#### ACTIVITY
Could you filter the records below and return each line that holds "leaves"?

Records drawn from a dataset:
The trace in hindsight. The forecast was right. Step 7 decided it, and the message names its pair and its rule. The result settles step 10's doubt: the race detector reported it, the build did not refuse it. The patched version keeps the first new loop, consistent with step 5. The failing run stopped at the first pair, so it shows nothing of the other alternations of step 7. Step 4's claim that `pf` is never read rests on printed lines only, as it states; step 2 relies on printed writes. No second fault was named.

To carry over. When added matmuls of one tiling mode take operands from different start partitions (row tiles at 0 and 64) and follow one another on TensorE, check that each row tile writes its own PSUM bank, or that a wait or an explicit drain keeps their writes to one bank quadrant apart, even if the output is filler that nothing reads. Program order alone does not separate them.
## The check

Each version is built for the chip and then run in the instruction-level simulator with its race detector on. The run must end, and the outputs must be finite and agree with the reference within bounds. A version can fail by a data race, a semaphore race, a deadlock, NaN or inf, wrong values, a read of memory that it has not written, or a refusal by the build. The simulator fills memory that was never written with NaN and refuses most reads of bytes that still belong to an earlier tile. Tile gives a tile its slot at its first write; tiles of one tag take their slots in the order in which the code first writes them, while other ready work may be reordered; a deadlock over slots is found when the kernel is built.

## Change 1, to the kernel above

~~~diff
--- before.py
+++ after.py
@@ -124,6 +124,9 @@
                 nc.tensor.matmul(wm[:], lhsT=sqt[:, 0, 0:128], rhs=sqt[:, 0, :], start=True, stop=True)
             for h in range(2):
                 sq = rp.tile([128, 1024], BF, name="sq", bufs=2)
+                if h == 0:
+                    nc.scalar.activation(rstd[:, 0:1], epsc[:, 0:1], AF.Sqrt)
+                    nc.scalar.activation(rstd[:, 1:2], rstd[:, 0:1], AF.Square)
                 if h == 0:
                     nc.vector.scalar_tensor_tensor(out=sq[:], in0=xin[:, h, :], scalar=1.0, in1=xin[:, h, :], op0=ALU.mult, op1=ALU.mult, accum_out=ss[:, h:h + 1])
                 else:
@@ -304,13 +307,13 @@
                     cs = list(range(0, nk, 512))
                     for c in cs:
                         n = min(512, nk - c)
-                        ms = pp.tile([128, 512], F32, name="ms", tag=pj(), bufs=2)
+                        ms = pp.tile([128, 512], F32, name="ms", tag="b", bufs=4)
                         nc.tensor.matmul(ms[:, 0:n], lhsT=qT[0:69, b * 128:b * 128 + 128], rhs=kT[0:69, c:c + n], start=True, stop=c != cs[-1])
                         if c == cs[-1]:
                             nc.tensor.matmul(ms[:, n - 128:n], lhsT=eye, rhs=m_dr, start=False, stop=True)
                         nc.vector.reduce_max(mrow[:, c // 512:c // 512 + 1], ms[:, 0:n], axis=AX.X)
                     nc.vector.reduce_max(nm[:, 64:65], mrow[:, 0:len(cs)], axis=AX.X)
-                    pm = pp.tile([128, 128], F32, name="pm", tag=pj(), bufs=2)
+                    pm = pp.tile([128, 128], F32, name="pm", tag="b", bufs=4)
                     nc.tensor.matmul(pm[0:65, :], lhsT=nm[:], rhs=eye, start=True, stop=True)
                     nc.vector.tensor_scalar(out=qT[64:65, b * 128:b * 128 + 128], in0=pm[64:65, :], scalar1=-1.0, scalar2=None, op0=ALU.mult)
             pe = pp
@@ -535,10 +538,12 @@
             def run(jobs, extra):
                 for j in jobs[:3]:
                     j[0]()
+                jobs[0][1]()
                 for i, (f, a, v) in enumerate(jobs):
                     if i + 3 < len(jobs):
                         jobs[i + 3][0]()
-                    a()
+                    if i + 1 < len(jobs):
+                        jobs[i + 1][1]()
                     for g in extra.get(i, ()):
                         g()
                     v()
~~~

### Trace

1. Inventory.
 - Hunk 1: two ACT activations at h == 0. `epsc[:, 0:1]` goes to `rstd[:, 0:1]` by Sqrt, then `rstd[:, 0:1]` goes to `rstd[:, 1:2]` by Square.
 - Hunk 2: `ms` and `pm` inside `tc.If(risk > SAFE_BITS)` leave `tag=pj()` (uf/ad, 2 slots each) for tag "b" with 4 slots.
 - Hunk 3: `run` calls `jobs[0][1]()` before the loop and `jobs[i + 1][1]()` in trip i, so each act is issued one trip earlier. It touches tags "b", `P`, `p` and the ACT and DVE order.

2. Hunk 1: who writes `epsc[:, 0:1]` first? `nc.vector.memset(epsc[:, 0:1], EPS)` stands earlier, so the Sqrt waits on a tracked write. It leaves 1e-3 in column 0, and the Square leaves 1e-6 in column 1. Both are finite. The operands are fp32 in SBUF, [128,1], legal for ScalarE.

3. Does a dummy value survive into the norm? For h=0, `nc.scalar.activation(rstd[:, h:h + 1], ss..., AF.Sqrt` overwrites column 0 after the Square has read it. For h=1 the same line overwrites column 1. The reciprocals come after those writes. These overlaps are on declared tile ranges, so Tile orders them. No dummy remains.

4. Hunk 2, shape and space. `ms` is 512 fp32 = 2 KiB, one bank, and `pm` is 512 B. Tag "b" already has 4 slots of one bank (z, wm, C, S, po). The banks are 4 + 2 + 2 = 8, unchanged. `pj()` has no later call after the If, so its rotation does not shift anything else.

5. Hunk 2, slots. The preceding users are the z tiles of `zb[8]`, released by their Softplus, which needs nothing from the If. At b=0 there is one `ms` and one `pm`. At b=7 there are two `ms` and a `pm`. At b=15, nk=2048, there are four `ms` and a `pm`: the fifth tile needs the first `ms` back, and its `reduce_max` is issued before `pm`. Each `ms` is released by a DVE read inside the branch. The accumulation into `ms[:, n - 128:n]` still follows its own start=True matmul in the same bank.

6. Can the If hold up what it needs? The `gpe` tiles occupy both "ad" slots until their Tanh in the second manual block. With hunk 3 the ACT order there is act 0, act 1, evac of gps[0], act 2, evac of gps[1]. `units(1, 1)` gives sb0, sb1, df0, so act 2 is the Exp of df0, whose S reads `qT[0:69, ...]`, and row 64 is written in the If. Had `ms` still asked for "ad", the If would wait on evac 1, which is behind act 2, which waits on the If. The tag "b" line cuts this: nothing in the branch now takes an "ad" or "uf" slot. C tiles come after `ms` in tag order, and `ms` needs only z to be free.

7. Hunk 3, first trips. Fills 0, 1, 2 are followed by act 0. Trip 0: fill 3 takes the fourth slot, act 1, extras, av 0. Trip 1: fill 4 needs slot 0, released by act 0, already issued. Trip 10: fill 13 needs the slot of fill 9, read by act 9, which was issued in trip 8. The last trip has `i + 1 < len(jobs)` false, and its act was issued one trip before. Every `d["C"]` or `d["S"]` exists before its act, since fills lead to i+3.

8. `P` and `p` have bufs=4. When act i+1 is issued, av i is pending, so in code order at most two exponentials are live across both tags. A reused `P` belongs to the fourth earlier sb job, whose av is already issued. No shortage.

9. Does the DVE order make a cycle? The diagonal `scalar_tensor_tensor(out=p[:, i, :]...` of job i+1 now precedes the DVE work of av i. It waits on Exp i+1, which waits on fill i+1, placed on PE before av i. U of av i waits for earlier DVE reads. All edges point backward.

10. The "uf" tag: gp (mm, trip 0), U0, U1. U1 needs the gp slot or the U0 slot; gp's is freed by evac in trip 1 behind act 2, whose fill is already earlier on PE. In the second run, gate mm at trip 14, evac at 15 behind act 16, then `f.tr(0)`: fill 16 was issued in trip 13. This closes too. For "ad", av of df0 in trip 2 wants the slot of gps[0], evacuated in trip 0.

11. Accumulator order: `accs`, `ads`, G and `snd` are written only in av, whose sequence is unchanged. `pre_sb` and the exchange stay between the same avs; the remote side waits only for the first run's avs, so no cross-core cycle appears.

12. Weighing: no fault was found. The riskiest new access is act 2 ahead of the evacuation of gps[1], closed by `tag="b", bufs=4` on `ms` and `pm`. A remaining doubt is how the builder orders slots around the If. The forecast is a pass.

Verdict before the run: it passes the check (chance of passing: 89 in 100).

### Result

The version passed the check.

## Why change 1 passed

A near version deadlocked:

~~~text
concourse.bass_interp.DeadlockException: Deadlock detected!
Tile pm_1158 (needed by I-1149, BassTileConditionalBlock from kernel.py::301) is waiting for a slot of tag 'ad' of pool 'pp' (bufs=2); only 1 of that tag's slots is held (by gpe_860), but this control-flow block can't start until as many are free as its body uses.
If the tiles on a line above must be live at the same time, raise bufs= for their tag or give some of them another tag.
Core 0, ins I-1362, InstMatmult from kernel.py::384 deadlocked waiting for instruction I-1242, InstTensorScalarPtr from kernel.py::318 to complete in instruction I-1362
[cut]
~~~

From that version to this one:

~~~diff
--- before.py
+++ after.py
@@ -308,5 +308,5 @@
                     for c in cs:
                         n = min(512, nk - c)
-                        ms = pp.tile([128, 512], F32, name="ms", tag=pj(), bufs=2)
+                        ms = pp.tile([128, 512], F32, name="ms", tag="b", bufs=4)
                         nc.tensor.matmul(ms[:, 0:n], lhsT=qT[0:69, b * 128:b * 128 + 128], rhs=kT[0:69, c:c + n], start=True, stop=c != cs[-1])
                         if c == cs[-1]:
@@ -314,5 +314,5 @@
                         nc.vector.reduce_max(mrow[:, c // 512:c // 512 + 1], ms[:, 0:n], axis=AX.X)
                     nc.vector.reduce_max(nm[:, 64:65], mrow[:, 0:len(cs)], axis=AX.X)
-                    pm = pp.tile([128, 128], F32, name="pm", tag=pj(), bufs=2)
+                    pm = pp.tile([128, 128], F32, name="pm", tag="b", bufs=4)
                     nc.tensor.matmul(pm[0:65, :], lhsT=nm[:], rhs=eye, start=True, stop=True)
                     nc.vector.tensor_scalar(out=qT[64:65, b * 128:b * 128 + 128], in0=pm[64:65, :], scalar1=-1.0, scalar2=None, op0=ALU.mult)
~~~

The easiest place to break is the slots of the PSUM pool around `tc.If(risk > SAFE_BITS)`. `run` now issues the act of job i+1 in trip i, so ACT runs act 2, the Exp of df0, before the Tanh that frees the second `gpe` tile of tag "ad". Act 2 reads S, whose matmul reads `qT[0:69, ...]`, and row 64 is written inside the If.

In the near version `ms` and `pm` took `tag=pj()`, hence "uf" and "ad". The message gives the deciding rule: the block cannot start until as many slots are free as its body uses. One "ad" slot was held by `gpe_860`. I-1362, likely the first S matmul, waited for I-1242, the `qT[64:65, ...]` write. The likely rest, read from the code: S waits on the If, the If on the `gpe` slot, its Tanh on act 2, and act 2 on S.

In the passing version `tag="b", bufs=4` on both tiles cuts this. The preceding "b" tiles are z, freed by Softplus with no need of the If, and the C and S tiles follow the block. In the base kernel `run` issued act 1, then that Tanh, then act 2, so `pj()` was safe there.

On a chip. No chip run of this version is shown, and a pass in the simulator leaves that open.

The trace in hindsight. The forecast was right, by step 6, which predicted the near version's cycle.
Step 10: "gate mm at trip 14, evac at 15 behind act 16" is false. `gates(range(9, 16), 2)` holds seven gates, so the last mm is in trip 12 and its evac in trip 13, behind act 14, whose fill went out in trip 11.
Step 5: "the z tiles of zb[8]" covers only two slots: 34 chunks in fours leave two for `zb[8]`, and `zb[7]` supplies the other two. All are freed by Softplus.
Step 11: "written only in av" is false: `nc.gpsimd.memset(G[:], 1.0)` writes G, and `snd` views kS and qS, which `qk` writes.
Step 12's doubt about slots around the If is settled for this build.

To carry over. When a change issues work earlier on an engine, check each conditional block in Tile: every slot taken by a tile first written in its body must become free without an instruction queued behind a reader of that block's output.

#### FINISHED TASK
2. Hunk 1: who writes `epsc[:, 0:1]` first? `nc.vector.memset(epsc[:, 0:1], EPS)` stands earlier, so the Sqrt waits on a tracked write. It leaves 1e-3 in column 0, and the Square leaves 1e-6 in column 1. Both are finite. The operands are fp32 in SBUF, [128,1], legal for ScalarE.
On a chip. No chip run of this version is shown, and a pass in the simulator leaves that open.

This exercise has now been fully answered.